> **WHAT YOU SHOULD DO**: Each line below should be restated exactly, with nothing dropped.

> **LISTED ENTRIES**:
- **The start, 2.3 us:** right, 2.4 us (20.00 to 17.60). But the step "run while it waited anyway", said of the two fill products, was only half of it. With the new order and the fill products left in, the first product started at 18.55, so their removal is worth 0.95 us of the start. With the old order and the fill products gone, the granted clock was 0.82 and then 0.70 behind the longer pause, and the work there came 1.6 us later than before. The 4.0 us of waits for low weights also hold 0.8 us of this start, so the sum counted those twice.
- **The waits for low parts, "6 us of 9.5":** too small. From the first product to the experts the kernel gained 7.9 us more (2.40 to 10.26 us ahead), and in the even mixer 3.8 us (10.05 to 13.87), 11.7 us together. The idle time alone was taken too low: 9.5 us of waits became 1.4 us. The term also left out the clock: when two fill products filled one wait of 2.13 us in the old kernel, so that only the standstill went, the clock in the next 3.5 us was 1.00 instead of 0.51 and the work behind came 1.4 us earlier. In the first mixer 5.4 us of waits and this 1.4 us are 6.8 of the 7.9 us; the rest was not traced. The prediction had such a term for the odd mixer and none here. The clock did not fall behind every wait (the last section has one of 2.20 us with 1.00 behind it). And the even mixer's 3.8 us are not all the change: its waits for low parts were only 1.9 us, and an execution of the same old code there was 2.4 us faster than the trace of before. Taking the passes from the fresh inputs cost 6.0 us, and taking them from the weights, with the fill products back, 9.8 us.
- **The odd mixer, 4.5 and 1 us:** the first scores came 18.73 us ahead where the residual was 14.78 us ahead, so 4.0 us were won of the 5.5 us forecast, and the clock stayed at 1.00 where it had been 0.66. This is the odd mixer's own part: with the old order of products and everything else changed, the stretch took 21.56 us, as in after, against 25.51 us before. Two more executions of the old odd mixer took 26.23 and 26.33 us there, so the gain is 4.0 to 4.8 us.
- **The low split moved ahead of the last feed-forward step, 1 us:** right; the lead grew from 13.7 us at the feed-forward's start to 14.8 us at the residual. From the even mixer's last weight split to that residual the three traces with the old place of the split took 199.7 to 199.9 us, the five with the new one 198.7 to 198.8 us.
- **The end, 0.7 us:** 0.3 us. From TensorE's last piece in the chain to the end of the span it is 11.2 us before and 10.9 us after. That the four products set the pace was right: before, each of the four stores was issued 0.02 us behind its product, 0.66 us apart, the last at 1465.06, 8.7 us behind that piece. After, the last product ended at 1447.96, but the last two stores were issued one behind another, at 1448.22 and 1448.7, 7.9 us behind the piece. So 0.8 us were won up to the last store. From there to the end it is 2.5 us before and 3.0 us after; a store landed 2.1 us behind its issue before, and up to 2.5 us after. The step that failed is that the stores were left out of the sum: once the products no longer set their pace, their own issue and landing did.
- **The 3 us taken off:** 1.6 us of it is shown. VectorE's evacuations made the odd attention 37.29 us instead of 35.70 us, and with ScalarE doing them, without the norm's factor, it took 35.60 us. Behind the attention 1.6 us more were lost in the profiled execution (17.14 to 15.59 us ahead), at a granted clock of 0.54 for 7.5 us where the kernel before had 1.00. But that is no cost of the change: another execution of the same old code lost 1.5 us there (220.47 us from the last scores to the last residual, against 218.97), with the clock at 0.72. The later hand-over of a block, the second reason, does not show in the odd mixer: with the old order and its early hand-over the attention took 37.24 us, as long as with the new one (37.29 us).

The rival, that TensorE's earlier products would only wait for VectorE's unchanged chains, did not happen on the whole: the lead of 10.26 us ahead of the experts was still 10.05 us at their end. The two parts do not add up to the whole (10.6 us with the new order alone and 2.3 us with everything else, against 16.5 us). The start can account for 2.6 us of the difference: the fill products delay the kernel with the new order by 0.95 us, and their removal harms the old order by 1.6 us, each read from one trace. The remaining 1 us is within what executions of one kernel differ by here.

> **COMPLETED TASK**:
- **The start, 2.3 us:** right, 2.4 us (20.00 to 17.60). But the step "run while it waited anyway", said of the two fill products, was only half of it. With the new order and the fill products left in, the first product started at 18.55, so their removal is worth 0.95 us of the start. With the old order and the fill products gone, the granted clock was 0.82 and then 0.70 behind the longer pause, and the work there came 1.6 us later than before. The 4.0 us of waits for low weights also hold 0.8 us of this start, so the sum counted those twice.
- **The waits for low parts, "6 us of 9.5":** too small. From the first product to the experts the kernel gained 7.9 us more (2.40 to 10.26 us ahead), and in the even mixer 3.8 us (10.05 to 13.87), 11.7 us together. The idle time alone was taken too low: 9.5 us of waits became 1.4 us. The term also left out the clock: when two fill products filled one wait of 2.13 us in the old kernel, so that only the standstill went, the clock in the next 3.5 us was 1.00 instead of 0.51 and the work behind came 1.4 us earlier. In the first mixer 5.4 us of waits and this 1.4 us are 6.8 of the 7.9 us; the rest was not traced. The prediction had such a term for the odd mixer and none here. The clock did not fall behind every wait (the last section has one of 2.20 us with 1.00 behind it). And the even mixer's 3.8 us are not all the change: its waits for low parts were only 1.9 us, and an execution of the same old code there was 2.4 us faster than the trace of before. Taking the passes from the fresh inputs cost 6.0 us, and taking them from the weights, with the fill products back, 9.8 us.
- **The odd mixer, 4.5 and 1 us:** the first scores came 18.73 us ahead where the residual was 14.78 us ahead, so 4.0 us were won of the 5.5 us forecast, and the clock stayed at 1.00 where it had been 0.66. This is the odd mixer's own part: with the old order of products and everything else changed, the stretch took 21.56 us, as in after, against 25.51 us before. Two more executions of the old odd mixer took 26.23 and 26.33 us there, so the gain is 4.0 to 4.8 us.
- **The low split moved ahead of the last feed-forward step, 1 us:** right; the lead grew from 13.7 us at the feed-forward's start to 14.8 us at the residual. From the even mixer's last weight split to that residual the three traces with the old place of the split took 199.7 to 199.9 us, the five with the new one 198.7 to 198.8 us.
- **The end, 0.7 us:** 0.3 us. From TensorE's last piece in the chain to the end of the span it is 11.2 us before and 10.9 us after. That the four products set the pace was right: before, each of the four stores was issued 0.02 us behind its product, 0.66 us apart, the last at 1465.06, 8.7 us behind that piece. After, the last product ended at 1447.96, but the last two stores were issued one behind another, at 1448.22 and 1448.7, 7.9 us behind the piece. So 0.8 us were won up to the last store. From there to the end it is 2.5 us before and 3.0 us after; a store landed 2.1 us behind its issue before, and up to 2.5 us after. The step that failed is that the stores were left out of the sum: once the products no longer set their pace, their own issue and landing did.
- **The 3 us taken off:** 1.6 us of it is shown. VectorE's evacuations made the odd attention 37.29 us instead of 35.70 us, and with ScalarE doing them, without the norm's factor, it took 35.60 us. Behind the attention 1.6 us more were lost in the profiled execution (17.14 to 15.59 us ahead), at a granted clock of 0.54 for 7.5 us where the kernel before had 1.00. But that is no cost of the change: another execution of the same old code lost 1.5 us there (220.47 us from the last scores to the last residual, against 218.97), with the clock at 0.72. The later hand-over of a block, the second reason, does not show in the odd mixer: with the old order and its early hand-over the attention took 37.24 us, as long as with the new one (37.29 us).

The rival, that TensorE's earlier products would only wait for VectorE's unchanged chains, did not happen on the whole: the lead of 10.26 us ahead of the experts was still 10.05 us at their end. The two parts do not add up to the whole (10.6 us with the new order alone and 2.3 us with everything else, against 16.5 us). The start can account for 2.6 us of the difference: the fill products delay the kernel with the new order by 0.95 us, and their removal harms the old order by 1.6 us, each read from one trace. The remaining 1 us is within what executions of one kernel differ by here.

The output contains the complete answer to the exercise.